» **Exercise materials**
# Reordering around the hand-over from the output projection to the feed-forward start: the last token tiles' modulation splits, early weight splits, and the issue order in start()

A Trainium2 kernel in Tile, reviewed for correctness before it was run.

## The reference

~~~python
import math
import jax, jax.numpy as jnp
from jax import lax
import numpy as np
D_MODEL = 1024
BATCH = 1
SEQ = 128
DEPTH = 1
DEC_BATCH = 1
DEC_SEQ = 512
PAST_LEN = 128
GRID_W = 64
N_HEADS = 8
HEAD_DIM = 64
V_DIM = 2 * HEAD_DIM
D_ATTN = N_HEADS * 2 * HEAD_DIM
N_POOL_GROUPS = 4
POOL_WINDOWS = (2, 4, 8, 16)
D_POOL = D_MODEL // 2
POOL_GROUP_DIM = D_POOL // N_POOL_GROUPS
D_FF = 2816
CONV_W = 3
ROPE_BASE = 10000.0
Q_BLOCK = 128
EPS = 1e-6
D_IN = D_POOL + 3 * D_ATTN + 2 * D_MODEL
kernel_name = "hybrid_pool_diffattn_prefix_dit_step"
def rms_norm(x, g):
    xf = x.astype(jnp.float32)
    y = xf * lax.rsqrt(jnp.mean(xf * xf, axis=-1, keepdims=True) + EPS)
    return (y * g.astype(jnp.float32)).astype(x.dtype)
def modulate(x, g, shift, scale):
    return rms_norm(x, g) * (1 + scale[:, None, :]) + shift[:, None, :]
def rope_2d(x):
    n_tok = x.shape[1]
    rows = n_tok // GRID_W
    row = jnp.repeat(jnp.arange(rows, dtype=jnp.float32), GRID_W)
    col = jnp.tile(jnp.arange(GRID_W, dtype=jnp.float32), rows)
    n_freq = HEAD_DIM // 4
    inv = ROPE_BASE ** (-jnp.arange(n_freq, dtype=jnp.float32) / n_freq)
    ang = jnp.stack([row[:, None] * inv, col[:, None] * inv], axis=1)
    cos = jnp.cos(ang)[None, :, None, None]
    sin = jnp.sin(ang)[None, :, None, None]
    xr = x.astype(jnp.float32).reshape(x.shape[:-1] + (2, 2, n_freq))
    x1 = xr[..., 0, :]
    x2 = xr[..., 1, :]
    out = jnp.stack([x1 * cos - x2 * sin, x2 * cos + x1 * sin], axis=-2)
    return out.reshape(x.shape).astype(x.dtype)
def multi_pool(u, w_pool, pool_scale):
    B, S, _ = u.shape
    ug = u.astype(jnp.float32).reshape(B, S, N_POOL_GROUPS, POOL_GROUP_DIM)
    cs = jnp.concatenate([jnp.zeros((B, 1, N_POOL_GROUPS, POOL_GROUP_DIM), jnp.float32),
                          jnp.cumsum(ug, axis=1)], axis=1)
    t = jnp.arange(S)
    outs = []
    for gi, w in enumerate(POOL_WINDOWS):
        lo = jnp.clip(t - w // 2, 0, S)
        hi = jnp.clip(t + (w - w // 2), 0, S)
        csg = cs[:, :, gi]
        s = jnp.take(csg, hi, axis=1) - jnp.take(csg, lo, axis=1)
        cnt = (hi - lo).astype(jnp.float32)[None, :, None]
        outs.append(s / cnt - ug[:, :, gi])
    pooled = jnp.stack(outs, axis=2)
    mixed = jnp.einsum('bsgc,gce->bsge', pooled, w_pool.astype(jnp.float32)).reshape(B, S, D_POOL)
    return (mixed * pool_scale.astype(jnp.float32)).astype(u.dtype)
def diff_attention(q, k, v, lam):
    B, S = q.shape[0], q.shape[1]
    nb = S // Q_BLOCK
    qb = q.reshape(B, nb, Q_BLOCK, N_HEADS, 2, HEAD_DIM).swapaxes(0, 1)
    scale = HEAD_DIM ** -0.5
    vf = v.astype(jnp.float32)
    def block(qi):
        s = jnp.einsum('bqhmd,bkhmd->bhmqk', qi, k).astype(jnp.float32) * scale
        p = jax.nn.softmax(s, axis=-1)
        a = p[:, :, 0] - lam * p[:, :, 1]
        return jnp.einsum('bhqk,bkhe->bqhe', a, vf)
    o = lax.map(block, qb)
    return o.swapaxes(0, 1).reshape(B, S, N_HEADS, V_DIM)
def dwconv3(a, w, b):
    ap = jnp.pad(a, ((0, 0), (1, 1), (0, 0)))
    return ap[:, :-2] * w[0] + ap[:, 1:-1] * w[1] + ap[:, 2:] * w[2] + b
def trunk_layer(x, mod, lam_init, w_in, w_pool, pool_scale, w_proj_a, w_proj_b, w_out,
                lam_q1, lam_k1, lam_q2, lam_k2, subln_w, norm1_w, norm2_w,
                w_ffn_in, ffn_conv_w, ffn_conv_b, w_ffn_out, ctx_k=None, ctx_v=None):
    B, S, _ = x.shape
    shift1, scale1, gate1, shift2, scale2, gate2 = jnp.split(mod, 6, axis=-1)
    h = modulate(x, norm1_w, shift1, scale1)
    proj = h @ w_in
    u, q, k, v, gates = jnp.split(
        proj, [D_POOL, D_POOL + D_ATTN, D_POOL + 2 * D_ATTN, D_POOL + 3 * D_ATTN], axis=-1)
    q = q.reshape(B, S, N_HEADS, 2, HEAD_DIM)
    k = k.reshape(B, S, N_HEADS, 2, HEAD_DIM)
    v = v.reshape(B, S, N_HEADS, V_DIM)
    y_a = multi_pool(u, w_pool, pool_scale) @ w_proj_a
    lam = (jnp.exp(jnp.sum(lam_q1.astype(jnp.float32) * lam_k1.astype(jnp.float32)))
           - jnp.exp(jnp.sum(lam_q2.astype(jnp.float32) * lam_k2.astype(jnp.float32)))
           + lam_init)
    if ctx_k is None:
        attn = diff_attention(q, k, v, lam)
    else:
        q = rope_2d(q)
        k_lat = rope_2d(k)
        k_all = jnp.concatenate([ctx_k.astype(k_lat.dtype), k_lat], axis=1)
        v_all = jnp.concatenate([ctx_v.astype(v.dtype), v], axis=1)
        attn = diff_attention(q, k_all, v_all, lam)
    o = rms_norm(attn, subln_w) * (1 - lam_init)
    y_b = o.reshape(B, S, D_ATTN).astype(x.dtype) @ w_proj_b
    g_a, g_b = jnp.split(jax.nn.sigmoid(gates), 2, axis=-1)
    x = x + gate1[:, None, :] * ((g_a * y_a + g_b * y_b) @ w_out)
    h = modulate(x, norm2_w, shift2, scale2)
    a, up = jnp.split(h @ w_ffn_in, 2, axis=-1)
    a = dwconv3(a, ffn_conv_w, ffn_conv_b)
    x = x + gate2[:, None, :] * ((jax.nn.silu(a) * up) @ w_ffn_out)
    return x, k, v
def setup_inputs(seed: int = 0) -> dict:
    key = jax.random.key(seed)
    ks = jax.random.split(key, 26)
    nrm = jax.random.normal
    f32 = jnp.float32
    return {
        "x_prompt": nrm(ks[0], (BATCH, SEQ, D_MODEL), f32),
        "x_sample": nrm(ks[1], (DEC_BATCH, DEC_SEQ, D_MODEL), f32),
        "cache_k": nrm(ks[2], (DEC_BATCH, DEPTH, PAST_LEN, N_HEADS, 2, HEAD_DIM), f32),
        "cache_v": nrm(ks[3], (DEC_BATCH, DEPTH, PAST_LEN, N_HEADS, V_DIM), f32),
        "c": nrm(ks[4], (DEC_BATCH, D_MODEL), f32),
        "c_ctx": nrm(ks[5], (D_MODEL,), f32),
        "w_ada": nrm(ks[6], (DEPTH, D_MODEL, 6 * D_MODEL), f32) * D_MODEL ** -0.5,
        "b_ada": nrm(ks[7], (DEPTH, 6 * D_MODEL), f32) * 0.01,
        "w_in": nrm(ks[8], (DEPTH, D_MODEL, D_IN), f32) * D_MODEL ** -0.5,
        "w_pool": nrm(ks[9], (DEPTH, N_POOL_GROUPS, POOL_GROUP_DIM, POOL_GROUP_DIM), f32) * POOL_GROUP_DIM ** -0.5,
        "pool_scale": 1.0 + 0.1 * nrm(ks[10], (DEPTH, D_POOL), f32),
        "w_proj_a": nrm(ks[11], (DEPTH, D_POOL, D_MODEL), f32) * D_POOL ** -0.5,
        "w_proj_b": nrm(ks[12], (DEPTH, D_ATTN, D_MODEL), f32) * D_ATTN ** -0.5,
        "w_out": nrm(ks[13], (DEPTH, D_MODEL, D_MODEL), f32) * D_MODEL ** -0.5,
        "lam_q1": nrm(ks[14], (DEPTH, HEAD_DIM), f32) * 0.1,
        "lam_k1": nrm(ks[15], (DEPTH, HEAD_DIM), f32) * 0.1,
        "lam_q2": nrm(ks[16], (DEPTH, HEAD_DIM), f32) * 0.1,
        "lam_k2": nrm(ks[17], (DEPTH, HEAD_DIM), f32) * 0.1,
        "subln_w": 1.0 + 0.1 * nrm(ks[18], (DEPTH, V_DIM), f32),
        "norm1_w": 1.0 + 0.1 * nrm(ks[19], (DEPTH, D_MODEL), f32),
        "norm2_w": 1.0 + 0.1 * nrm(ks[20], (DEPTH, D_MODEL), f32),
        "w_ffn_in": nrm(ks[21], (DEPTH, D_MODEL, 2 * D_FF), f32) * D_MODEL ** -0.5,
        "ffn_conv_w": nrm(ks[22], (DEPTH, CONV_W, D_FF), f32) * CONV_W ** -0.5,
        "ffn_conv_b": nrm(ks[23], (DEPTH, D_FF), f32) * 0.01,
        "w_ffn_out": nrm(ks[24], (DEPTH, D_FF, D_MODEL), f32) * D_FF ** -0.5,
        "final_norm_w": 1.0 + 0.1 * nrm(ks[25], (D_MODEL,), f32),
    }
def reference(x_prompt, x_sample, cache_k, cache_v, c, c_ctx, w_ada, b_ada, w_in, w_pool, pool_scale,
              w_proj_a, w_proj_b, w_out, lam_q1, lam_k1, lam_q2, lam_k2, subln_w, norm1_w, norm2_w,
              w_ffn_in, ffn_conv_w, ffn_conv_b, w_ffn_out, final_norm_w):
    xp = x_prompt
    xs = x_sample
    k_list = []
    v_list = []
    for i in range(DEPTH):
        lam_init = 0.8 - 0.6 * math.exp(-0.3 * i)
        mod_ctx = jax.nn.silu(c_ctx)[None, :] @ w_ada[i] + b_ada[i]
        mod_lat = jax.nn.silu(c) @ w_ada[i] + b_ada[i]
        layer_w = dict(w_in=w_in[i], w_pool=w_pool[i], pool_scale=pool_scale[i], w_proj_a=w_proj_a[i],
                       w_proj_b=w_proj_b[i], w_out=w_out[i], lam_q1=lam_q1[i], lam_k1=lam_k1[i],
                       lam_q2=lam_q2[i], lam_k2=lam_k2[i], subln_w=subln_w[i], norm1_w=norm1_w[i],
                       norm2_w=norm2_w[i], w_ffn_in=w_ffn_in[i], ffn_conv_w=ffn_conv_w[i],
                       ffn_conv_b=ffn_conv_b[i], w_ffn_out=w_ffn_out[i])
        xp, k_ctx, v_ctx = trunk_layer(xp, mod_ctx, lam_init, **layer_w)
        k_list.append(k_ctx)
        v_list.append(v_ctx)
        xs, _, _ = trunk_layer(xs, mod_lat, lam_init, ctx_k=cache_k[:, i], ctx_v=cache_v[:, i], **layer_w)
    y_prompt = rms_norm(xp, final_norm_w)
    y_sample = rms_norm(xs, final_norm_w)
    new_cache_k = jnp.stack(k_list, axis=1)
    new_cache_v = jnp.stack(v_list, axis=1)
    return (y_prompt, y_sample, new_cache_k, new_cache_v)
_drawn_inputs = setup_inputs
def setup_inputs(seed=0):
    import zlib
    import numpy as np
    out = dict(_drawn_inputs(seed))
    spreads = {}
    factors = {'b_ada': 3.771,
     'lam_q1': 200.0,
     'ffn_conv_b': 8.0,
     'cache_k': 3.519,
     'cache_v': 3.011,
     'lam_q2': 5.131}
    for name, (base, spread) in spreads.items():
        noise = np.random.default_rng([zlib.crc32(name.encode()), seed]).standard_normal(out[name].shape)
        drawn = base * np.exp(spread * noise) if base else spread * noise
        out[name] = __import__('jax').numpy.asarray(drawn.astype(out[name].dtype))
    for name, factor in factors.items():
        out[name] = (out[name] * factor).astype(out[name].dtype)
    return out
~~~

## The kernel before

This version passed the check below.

» **What is being asked**
Starting from the top of the records and ending at the line that contains "import math", repeat each line exactly and return only those lines.

» **Answer to the problem**
# Reordering around the hand-over from the output projection to the feed-forward start: the last token tiles' modulation splits, early weight splits, and the issue order in start()

A Trainium2 kernel in Tile, reviewed for correctness before it was run.

## The reference

~~~python
import math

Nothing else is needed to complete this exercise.